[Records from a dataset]
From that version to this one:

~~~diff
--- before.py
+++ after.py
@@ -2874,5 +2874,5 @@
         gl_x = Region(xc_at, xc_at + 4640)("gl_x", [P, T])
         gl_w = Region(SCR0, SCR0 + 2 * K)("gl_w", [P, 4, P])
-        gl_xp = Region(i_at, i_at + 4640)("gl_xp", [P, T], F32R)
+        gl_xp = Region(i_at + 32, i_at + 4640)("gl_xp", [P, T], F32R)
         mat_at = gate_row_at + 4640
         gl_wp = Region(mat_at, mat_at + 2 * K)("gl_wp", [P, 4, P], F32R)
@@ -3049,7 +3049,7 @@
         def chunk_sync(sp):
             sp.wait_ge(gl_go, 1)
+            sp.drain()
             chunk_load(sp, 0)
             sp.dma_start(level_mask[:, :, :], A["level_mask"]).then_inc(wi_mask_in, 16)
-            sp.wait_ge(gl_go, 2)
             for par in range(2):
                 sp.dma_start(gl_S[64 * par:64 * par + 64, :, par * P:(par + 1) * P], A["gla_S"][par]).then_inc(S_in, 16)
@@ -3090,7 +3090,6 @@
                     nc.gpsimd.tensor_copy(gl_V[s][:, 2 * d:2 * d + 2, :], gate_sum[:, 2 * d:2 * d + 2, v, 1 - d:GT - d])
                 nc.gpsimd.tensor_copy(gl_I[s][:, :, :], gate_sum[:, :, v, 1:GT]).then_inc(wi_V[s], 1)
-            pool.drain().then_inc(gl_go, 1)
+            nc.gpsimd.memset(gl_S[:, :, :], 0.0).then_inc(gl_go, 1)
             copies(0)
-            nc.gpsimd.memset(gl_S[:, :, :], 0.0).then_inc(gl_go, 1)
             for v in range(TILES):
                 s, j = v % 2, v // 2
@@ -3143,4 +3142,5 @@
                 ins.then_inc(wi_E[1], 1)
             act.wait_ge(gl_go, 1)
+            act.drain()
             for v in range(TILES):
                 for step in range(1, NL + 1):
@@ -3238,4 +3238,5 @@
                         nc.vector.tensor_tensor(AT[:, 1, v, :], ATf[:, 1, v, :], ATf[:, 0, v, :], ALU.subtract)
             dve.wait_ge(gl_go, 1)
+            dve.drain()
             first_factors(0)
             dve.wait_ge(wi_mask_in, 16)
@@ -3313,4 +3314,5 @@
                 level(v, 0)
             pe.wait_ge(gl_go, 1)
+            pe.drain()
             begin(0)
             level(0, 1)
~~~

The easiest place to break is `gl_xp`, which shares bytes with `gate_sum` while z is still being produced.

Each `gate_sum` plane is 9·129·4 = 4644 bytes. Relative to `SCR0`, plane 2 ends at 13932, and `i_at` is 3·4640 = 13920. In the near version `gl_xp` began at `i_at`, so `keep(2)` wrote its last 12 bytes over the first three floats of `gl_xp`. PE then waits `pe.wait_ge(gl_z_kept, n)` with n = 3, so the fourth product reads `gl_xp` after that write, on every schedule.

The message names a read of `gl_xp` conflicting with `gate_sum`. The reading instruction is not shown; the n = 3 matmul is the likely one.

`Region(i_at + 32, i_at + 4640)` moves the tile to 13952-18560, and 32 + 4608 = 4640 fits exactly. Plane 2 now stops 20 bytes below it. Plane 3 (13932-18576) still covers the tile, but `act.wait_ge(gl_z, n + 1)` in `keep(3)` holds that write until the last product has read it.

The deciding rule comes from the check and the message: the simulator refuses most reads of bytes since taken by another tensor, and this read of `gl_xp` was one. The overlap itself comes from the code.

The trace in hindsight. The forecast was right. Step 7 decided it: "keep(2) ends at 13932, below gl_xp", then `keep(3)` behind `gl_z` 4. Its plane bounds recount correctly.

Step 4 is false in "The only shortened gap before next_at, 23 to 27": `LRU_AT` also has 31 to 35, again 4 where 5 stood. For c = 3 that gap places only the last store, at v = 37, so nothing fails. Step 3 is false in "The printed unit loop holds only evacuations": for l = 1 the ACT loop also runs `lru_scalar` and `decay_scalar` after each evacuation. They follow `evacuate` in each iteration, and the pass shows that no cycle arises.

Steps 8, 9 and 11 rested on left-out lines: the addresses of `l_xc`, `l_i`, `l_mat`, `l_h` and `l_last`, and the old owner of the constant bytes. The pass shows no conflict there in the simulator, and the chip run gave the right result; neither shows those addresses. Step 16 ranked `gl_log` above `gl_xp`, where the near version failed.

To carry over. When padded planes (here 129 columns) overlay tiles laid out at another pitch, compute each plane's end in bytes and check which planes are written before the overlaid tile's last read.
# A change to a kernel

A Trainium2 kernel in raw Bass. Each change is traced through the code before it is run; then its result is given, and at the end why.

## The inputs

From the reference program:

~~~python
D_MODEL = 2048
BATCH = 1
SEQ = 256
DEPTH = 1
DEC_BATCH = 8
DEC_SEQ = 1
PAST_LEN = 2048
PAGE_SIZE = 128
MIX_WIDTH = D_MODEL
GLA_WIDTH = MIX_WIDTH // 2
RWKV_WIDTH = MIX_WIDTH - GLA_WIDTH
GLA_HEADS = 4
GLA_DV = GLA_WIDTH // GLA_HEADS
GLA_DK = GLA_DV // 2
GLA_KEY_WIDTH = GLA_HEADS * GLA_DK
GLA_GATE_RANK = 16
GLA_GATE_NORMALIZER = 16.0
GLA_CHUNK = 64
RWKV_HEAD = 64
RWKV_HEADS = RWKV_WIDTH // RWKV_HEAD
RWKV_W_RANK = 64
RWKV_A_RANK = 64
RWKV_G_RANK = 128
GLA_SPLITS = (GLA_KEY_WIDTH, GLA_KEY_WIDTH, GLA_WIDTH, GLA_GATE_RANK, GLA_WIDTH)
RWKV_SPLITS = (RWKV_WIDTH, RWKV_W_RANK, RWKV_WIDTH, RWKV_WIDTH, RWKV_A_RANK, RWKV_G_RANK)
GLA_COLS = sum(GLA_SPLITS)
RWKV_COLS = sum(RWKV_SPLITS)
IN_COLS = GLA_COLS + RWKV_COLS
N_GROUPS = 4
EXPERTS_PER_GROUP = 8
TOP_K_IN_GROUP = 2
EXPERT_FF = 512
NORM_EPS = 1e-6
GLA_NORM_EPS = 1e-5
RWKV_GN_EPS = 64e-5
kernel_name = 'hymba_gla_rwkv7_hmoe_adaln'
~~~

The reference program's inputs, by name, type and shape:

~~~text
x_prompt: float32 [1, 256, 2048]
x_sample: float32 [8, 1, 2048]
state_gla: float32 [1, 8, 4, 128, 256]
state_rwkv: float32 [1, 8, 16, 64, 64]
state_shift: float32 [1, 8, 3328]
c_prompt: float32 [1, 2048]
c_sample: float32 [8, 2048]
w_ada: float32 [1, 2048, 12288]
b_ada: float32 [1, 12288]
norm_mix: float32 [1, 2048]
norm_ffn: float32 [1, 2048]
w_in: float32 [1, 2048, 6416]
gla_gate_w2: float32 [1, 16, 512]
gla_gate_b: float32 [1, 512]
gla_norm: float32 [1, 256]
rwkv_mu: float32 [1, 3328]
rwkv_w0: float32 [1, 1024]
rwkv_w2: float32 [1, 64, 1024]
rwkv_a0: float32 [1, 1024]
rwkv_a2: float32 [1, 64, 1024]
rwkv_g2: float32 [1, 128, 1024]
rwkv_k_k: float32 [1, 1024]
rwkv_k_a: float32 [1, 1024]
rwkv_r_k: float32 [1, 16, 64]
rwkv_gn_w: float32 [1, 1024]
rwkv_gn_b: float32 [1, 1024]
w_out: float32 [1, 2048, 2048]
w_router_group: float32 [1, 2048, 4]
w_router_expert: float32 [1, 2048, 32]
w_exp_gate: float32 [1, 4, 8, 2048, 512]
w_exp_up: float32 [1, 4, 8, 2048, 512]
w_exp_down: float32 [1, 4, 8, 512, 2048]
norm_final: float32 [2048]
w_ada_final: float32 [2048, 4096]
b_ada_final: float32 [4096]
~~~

* * *

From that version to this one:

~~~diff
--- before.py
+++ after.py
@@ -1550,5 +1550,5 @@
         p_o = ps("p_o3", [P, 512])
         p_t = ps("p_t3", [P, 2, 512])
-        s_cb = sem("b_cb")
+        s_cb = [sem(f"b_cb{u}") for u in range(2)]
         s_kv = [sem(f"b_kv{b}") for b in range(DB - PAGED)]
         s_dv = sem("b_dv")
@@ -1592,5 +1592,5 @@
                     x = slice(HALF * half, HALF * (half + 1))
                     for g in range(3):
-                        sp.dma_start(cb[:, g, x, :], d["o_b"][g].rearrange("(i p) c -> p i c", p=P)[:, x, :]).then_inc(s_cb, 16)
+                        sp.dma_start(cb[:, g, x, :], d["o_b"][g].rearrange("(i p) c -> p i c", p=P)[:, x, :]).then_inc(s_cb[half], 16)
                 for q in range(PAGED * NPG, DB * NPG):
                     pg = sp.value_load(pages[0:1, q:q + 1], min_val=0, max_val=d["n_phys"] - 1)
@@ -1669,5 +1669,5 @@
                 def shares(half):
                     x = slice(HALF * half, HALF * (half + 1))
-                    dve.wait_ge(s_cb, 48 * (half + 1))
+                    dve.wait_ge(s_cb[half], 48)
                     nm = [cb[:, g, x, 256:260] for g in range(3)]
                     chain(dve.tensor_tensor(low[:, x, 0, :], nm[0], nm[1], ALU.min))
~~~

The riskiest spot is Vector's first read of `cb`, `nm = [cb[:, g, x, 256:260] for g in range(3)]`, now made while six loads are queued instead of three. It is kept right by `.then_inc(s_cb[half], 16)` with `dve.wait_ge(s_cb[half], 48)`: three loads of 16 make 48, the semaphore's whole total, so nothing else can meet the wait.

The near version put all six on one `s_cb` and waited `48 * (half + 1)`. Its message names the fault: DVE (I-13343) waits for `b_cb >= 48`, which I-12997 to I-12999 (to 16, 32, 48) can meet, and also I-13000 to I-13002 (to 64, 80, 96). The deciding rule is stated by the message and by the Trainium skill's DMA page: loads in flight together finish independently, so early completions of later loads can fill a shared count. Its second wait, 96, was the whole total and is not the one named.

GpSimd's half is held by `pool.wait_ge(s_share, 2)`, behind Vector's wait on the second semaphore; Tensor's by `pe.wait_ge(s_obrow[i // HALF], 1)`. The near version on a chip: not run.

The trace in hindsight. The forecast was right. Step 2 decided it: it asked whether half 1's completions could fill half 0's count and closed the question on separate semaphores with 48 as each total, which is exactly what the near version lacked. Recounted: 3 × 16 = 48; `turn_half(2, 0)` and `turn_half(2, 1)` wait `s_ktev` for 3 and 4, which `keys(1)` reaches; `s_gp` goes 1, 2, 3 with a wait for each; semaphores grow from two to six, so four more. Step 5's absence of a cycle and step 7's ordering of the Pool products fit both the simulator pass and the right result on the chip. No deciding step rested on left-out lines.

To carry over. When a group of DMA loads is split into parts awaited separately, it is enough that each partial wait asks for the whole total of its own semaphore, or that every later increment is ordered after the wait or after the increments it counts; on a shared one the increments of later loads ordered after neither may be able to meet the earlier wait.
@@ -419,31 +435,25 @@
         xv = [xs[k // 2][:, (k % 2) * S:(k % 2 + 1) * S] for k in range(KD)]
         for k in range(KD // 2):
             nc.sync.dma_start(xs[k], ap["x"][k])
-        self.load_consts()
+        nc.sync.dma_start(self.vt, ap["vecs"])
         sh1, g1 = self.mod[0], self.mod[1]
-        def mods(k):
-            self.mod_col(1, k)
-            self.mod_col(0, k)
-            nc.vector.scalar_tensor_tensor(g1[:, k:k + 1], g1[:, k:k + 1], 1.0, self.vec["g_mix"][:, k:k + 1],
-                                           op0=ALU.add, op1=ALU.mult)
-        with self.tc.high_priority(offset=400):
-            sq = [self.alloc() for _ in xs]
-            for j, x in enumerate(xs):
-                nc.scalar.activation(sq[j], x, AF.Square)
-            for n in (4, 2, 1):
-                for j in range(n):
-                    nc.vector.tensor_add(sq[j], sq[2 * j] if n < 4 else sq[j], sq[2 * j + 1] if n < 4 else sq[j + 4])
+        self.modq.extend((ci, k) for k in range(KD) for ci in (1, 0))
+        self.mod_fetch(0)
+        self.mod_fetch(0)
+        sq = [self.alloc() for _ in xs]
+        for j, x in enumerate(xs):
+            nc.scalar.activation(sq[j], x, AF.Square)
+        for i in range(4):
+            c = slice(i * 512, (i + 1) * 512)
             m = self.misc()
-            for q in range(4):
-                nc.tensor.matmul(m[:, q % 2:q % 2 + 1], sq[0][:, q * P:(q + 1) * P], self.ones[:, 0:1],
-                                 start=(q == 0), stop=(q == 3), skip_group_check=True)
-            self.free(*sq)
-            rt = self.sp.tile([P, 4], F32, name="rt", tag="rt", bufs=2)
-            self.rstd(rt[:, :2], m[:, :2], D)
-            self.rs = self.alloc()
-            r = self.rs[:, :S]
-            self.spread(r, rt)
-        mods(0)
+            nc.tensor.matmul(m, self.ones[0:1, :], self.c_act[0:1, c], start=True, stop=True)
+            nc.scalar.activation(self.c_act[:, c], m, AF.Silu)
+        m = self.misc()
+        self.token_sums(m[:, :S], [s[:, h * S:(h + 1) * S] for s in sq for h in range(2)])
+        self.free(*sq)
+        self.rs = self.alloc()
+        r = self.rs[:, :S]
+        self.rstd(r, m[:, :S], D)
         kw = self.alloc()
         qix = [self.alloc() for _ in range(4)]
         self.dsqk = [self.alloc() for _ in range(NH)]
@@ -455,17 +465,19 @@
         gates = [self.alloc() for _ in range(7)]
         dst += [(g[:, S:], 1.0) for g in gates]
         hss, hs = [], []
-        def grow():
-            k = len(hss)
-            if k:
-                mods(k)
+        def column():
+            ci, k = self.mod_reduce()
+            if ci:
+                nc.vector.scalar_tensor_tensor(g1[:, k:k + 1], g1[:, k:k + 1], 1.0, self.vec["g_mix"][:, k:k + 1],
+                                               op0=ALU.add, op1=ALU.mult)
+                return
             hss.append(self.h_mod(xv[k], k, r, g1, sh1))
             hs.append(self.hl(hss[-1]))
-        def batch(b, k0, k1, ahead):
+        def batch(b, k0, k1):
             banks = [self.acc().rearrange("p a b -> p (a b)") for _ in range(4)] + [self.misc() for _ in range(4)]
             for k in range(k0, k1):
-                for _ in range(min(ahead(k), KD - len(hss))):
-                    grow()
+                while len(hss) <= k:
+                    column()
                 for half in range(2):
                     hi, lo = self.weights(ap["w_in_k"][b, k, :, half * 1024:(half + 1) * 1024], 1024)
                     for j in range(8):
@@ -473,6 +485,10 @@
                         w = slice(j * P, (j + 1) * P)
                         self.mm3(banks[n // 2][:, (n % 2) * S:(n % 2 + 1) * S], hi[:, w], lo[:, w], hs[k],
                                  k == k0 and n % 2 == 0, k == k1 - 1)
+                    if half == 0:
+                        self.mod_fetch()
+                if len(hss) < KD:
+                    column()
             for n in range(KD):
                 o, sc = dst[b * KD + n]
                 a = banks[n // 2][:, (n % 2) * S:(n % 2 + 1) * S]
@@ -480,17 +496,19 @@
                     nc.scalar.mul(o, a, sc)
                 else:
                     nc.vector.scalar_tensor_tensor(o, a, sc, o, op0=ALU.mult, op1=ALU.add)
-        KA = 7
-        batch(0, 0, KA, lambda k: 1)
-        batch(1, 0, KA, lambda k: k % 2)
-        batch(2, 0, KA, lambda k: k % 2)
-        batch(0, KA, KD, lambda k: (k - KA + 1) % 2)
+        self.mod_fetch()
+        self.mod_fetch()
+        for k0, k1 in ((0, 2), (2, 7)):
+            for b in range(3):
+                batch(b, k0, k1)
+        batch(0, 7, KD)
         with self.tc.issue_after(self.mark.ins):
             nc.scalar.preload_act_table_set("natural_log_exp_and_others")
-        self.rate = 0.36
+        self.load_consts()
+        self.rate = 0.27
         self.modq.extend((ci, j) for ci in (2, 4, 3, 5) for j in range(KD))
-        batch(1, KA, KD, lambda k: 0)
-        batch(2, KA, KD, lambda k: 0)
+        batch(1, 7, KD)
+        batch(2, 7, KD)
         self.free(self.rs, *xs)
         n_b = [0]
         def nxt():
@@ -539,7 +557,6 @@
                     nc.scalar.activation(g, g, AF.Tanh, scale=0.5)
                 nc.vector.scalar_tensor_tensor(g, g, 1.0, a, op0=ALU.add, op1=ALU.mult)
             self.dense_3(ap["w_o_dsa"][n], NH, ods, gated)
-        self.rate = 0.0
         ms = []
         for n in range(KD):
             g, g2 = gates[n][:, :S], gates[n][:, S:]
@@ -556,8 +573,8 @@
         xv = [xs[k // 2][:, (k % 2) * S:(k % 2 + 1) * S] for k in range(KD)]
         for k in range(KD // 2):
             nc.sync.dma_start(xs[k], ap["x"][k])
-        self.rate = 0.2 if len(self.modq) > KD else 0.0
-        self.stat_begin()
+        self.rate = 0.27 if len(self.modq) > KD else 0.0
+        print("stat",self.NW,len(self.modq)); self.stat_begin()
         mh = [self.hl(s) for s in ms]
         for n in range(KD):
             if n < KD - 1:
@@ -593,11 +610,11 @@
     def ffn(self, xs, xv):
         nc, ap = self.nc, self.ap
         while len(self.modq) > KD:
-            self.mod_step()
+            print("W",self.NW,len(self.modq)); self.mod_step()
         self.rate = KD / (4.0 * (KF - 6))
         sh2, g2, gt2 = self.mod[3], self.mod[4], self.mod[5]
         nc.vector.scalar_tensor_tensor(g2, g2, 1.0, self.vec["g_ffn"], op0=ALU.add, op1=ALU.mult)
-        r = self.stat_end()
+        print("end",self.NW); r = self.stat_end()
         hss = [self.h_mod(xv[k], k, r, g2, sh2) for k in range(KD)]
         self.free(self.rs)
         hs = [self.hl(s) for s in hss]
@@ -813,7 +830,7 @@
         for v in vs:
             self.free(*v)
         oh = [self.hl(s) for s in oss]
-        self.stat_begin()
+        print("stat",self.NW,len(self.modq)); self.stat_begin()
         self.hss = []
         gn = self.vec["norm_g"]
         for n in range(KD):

[Your objective] Your answer should be each line from the entries that includes the string "also".

[Task output]
Step 4 is false in "The only shortened gap before next_at, 23 to 27": `LRU_AT` also has 31 to 35, again 4 where 5 stood. For c = 3 that gap places only the last store, at v = 37, so nothing fails. Step 3 is false in "The printed unit loop holds only evacuations": for l = 1 the ACT loop also runs `lru_scalar` and `decay_scalar` after each evacuation. They follow `evacuate` in each iteration, and the pass shows that no cycle arises.
The near version put all six on one `s_cb` and waited `48 * (half + 1)`. Its message names the fault: DVE (I-13343) waits for `b_cb >= 48`, which I-12997 to I-12999 (to 16, 32, 48) can meet, and also I-13000 to I-13002 (to 64, 80, 96). The deciding rule is stated by the message and by the Trainium skill's DMA page: loads in flight together finish independently, so early completions of later loads can fill a shared count. Its second wait, 96, was the whole total and is not the one named.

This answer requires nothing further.